DIRECTIONS -> Show only those lines of the entries where the string "memr" is found.

DATA ->
+===+

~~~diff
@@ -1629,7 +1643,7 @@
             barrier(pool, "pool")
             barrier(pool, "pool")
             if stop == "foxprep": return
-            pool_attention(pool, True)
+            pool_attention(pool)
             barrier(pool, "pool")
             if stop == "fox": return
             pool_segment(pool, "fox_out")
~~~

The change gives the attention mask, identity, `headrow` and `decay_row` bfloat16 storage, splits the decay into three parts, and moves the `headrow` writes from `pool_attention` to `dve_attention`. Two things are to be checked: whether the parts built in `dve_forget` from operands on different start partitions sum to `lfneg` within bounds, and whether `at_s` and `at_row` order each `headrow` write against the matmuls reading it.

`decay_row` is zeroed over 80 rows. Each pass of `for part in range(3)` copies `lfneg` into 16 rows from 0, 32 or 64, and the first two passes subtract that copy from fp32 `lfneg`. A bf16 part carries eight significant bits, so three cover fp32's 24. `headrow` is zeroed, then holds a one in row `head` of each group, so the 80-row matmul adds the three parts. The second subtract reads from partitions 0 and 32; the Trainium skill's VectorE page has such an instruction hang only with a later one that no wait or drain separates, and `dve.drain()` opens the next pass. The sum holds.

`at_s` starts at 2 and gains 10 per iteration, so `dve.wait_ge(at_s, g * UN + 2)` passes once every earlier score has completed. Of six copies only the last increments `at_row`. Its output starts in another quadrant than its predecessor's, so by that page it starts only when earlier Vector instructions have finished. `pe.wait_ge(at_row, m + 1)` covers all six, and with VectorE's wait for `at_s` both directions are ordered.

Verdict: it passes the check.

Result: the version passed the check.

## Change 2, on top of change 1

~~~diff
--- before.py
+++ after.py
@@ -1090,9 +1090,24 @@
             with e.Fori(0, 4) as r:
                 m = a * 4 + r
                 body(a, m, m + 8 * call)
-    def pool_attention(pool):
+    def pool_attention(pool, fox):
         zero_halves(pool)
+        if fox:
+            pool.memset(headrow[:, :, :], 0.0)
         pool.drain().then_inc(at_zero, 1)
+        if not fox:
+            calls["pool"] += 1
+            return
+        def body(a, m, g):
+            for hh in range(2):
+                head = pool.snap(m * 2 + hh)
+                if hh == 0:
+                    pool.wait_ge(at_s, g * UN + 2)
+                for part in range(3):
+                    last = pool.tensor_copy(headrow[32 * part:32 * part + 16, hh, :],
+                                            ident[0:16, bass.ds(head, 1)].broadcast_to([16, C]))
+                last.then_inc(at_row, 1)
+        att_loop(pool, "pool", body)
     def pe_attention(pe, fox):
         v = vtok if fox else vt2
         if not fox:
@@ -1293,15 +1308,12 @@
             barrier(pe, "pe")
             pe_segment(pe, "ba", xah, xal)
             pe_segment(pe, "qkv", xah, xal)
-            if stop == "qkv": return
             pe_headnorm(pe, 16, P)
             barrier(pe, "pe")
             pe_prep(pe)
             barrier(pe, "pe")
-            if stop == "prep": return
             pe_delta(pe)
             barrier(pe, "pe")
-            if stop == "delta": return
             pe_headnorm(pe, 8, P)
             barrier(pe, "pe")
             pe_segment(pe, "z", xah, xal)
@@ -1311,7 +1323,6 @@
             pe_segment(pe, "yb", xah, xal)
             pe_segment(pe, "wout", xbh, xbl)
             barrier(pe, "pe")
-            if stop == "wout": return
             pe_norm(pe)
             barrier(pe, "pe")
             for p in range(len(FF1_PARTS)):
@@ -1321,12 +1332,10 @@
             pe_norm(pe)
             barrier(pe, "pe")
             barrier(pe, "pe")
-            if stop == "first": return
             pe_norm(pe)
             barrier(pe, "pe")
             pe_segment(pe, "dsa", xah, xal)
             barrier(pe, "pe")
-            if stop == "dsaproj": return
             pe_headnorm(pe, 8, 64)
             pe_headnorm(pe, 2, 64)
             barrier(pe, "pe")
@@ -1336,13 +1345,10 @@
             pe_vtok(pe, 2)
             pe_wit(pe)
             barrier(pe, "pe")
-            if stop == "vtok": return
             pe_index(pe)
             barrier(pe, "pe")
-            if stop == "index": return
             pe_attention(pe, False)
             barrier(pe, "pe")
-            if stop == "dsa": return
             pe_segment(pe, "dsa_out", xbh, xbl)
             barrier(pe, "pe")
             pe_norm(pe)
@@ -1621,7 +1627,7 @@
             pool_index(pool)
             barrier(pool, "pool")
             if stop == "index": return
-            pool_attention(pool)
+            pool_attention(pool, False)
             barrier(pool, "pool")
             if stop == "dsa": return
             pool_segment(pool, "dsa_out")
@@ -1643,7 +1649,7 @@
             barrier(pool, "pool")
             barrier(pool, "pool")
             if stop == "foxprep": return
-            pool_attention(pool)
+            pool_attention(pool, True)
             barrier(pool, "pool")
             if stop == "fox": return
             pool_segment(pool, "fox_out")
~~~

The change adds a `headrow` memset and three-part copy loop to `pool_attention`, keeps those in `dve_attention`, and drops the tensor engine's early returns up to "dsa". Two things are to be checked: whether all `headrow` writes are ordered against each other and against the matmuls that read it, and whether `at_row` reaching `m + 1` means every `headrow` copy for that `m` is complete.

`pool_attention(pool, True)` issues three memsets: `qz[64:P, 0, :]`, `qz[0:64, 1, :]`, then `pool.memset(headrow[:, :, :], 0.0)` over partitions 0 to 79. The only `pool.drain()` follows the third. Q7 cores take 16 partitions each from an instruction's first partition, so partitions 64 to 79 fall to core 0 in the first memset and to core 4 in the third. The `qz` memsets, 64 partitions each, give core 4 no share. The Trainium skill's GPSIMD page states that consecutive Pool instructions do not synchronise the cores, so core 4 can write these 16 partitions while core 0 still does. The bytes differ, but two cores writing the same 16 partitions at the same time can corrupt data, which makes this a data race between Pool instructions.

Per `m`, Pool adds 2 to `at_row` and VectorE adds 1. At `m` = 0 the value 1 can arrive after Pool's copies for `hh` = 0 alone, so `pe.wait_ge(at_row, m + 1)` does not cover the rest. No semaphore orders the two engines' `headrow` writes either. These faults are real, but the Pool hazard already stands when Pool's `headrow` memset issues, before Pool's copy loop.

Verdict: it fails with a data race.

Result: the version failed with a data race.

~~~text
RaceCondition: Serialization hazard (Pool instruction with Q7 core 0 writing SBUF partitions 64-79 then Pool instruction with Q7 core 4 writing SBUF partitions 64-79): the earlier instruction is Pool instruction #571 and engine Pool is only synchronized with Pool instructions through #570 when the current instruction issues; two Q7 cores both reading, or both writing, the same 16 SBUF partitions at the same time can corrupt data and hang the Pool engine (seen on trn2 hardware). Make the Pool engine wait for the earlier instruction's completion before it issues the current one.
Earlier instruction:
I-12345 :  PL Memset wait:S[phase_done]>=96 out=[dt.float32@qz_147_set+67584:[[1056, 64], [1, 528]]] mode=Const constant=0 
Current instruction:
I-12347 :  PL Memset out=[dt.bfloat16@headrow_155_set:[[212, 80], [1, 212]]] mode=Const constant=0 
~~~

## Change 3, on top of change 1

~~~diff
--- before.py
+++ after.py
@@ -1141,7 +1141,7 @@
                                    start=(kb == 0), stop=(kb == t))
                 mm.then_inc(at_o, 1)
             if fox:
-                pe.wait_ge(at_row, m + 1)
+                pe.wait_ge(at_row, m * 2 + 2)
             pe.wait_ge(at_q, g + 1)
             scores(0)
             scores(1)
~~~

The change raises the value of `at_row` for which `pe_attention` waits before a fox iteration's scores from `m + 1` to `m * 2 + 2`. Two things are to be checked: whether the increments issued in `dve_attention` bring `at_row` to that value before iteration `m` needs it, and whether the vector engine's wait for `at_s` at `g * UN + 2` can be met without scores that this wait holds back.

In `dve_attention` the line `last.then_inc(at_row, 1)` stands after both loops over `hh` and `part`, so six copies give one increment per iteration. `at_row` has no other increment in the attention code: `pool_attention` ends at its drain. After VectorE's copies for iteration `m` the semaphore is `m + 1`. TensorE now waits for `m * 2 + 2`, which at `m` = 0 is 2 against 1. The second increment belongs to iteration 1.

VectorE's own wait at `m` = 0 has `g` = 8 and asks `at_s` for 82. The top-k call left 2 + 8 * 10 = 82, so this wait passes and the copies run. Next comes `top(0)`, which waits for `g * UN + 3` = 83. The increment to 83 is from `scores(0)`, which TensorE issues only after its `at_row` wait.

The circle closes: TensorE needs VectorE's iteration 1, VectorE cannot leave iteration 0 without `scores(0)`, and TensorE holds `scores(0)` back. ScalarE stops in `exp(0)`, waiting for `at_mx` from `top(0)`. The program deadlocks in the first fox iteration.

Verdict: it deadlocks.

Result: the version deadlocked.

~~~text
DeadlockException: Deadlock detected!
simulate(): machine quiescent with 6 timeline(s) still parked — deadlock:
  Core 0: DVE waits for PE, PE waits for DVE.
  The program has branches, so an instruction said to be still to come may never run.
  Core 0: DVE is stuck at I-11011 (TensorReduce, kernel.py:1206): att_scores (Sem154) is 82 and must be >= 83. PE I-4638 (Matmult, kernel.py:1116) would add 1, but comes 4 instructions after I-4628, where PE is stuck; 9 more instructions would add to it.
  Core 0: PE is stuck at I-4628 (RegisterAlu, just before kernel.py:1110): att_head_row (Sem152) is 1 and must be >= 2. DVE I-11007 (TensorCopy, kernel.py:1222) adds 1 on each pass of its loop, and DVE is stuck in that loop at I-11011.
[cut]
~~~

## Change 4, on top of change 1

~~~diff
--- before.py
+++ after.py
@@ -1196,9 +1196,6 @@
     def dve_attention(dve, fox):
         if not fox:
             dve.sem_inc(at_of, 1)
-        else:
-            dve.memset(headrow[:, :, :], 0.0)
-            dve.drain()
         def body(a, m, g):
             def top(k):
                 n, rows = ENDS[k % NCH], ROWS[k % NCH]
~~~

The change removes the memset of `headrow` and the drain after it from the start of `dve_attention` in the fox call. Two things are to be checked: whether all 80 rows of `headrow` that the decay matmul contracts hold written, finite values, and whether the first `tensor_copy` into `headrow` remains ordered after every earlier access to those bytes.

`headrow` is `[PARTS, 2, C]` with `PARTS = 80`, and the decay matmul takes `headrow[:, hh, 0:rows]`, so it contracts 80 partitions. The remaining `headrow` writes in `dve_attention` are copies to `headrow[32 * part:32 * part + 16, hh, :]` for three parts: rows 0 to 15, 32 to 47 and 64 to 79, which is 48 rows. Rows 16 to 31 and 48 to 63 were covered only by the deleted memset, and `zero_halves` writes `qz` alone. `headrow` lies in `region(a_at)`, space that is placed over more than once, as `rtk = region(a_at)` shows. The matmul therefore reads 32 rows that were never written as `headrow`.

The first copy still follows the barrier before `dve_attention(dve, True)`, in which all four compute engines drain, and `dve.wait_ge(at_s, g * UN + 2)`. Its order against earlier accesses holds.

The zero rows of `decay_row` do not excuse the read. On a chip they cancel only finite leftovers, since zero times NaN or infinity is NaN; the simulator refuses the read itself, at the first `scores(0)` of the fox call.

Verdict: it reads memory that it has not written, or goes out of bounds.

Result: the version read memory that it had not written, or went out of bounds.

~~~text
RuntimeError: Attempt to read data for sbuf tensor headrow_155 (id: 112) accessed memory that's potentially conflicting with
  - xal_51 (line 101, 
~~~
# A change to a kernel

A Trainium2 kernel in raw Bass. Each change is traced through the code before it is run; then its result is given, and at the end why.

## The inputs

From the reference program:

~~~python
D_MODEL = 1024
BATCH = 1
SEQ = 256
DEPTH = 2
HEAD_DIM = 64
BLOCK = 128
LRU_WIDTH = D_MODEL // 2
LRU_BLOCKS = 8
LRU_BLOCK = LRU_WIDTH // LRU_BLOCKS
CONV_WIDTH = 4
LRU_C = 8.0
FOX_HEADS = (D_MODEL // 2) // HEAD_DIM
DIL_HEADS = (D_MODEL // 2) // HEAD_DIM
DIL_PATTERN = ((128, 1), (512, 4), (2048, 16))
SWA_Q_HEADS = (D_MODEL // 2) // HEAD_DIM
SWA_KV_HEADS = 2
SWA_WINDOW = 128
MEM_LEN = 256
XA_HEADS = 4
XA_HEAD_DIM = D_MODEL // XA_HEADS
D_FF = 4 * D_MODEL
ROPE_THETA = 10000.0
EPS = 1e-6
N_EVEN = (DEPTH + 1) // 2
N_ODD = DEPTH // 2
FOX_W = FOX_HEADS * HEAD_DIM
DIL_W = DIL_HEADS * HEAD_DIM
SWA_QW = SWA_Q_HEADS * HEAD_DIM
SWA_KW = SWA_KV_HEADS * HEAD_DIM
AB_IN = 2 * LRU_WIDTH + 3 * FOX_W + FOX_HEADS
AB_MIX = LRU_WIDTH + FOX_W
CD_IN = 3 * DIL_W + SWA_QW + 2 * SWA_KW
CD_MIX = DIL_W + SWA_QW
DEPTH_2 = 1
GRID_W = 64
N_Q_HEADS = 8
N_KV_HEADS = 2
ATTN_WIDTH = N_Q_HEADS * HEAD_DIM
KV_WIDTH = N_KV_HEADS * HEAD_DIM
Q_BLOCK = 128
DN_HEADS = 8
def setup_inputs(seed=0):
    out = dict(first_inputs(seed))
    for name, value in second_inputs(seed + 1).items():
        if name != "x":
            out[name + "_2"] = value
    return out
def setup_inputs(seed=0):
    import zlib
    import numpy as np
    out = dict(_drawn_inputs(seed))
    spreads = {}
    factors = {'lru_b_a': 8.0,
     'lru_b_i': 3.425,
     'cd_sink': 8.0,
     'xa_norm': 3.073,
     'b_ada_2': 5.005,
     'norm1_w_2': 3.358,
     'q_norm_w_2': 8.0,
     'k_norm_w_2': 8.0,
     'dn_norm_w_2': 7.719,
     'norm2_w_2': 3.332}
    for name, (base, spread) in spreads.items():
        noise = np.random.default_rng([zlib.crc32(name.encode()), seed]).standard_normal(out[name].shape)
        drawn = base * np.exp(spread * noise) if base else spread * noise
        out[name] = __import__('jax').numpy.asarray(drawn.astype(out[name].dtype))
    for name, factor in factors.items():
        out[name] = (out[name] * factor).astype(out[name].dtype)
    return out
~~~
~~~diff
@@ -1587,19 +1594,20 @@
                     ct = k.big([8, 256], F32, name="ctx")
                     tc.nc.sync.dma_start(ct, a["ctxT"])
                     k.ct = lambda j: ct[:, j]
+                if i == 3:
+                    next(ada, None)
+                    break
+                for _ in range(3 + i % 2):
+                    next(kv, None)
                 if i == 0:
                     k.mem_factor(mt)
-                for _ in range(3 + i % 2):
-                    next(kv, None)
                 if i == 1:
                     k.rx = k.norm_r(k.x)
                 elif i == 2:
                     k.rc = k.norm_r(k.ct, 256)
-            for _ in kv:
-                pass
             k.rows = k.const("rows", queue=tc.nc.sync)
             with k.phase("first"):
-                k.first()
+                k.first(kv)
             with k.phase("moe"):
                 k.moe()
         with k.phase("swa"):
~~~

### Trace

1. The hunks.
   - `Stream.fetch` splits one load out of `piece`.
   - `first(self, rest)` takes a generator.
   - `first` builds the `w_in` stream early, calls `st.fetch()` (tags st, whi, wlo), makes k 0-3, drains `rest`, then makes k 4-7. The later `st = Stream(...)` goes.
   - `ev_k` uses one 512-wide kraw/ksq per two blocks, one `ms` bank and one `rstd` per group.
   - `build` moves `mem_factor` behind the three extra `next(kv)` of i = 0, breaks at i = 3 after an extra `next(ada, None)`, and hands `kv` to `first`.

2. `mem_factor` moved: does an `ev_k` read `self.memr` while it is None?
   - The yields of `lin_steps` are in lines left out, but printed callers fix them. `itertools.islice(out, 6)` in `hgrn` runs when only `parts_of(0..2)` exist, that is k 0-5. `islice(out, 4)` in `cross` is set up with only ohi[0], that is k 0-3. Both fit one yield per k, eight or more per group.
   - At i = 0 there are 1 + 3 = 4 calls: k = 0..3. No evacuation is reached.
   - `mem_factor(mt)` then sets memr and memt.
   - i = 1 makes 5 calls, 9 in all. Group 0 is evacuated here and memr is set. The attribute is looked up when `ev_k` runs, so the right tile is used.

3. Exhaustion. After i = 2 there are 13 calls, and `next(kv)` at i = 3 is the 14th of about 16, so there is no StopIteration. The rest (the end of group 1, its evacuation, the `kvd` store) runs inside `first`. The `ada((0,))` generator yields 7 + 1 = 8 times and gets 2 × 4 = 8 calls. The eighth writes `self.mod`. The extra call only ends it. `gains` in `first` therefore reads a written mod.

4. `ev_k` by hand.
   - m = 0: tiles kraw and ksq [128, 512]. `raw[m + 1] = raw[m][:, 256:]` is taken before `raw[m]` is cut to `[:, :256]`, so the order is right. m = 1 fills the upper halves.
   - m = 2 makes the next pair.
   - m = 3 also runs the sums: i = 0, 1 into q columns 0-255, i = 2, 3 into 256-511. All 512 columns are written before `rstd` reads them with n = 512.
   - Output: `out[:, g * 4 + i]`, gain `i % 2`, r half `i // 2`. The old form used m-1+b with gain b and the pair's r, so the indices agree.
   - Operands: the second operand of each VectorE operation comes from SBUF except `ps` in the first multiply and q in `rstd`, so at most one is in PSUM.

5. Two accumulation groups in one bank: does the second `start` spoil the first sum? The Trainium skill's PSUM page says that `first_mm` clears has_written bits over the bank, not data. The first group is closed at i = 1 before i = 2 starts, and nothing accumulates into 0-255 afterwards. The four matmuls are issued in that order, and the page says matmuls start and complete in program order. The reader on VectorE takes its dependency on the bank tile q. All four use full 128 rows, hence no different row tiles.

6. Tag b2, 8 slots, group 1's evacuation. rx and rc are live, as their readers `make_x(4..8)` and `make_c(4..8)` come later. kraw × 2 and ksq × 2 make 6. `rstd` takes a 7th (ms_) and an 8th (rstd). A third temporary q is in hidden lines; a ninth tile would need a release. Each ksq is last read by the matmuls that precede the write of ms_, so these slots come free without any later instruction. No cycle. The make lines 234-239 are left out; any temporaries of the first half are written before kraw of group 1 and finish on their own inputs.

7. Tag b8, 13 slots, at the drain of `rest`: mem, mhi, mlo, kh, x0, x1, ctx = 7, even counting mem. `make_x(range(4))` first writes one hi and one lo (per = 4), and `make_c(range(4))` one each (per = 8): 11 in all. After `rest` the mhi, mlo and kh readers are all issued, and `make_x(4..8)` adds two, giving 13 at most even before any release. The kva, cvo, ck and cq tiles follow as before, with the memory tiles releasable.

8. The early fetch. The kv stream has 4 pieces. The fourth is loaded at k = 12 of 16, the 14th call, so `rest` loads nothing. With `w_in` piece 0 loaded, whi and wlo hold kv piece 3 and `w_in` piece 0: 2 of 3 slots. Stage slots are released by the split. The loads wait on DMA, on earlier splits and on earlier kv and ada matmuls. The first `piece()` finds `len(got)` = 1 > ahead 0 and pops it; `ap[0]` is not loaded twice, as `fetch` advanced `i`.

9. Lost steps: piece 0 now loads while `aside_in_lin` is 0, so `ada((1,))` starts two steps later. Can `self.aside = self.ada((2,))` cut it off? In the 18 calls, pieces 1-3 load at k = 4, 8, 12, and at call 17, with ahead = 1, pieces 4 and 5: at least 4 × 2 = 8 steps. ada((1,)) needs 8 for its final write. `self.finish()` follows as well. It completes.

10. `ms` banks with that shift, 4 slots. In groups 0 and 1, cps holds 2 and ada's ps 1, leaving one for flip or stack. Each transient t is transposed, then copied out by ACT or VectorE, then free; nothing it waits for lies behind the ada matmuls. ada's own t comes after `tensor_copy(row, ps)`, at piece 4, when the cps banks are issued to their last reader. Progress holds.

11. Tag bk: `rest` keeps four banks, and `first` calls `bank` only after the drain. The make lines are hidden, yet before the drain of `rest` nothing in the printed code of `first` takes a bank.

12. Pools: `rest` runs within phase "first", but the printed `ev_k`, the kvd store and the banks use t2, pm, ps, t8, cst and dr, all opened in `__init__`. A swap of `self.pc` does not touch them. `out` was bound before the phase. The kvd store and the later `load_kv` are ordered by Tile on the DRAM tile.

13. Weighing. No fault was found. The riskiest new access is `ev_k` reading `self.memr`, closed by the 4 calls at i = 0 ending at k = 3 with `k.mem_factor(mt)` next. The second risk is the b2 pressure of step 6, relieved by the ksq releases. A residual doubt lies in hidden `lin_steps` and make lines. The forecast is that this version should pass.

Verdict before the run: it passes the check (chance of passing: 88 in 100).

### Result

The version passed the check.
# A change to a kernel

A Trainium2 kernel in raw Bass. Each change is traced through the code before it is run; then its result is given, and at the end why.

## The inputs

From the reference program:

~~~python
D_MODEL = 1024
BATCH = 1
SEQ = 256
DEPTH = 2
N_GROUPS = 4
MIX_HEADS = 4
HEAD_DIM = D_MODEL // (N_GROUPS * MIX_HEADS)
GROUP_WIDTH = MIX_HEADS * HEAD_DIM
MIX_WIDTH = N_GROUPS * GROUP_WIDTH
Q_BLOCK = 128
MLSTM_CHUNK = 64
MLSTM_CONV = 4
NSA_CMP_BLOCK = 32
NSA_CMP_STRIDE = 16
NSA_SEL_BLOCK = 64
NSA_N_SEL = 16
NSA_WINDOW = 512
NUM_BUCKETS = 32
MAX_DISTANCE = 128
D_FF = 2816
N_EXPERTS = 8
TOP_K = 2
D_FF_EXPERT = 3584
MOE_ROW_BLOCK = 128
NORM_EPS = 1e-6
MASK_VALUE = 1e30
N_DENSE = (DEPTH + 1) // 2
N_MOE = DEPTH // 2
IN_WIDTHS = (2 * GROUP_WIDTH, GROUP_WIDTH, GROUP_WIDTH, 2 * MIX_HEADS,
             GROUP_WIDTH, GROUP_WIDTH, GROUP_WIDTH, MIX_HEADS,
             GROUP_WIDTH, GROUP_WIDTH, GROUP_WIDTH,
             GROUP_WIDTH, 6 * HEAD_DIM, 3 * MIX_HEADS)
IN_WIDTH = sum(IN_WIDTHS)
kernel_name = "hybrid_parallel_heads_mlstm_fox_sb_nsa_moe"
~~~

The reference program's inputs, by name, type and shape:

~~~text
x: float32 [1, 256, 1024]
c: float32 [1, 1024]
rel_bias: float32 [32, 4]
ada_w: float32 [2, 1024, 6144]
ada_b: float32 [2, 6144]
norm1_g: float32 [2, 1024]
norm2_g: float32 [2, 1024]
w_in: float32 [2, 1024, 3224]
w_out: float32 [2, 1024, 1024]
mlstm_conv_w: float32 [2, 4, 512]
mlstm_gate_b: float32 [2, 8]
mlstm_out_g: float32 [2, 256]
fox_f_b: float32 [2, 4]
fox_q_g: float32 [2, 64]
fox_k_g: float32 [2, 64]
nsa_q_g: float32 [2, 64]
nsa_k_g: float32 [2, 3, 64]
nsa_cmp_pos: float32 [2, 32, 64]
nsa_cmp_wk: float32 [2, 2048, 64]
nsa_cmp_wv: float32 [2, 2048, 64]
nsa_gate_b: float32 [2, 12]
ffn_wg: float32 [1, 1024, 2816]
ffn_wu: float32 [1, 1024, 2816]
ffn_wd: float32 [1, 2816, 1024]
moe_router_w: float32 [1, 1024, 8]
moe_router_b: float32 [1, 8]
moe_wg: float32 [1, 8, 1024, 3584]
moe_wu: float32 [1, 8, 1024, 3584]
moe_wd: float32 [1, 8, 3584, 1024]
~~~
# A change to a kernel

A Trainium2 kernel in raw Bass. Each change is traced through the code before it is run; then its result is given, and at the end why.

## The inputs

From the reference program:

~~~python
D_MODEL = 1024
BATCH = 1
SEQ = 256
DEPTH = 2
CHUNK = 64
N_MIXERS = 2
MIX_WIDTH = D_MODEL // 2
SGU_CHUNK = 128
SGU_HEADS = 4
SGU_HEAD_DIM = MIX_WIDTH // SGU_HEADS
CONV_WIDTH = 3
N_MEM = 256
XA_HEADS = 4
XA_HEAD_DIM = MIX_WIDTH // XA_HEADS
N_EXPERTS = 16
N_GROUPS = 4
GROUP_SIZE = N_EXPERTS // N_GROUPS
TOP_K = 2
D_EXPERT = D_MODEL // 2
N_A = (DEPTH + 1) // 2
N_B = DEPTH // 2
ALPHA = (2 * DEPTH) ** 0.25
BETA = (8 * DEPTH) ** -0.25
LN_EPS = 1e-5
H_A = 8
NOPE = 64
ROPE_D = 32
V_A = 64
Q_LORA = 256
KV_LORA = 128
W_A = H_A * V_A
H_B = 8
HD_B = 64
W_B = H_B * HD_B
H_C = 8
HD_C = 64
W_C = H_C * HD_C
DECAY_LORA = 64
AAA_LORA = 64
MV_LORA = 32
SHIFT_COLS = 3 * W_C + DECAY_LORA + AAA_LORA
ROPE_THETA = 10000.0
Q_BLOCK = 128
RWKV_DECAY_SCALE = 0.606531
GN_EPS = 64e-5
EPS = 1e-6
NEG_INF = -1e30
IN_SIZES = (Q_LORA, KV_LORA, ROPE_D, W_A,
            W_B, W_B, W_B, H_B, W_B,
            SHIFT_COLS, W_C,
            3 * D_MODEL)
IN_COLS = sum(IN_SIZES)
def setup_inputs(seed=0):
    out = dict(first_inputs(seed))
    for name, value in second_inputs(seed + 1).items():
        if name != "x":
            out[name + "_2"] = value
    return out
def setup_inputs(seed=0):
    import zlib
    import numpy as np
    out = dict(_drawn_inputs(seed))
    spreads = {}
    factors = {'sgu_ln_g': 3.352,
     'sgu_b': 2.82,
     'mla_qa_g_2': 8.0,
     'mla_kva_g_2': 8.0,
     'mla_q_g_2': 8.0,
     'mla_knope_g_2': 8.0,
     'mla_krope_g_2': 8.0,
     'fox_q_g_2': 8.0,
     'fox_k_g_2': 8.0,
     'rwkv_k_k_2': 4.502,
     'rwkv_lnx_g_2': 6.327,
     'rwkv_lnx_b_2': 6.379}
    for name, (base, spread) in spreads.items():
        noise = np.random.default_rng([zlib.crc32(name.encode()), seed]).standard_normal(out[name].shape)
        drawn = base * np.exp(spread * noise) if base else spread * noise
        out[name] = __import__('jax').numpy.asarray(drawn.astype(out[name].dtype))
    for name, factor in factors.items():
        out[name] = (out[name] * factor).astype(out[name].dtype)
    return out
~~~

+===+

SOLUTION TO THE PROBLEM ->
2. `mem_factor` moved: does an `ev_k` read `self.memr` while it is None?
   - `mem_factor(mt)` then sets memr and memt.
   - i = 1 makes 5 calls, 9 in all. Group 0 is evacuated here and memr is set. The attribute is looked up when `ev_k` runs, so the right tile is used.
13. Weighing. No fault was found. The riskiest new access is `ev_k` reading `self.memr`, closed by the 4 calls at i = 0 ending at k = 3 with `k.mem_factor(mt)` next. The second risk is the b2 pressure of step 6, relieved by the ksq releases. A residual doubt lies in hidden `lin_steps` and make lines. The forecast is that this version should pass.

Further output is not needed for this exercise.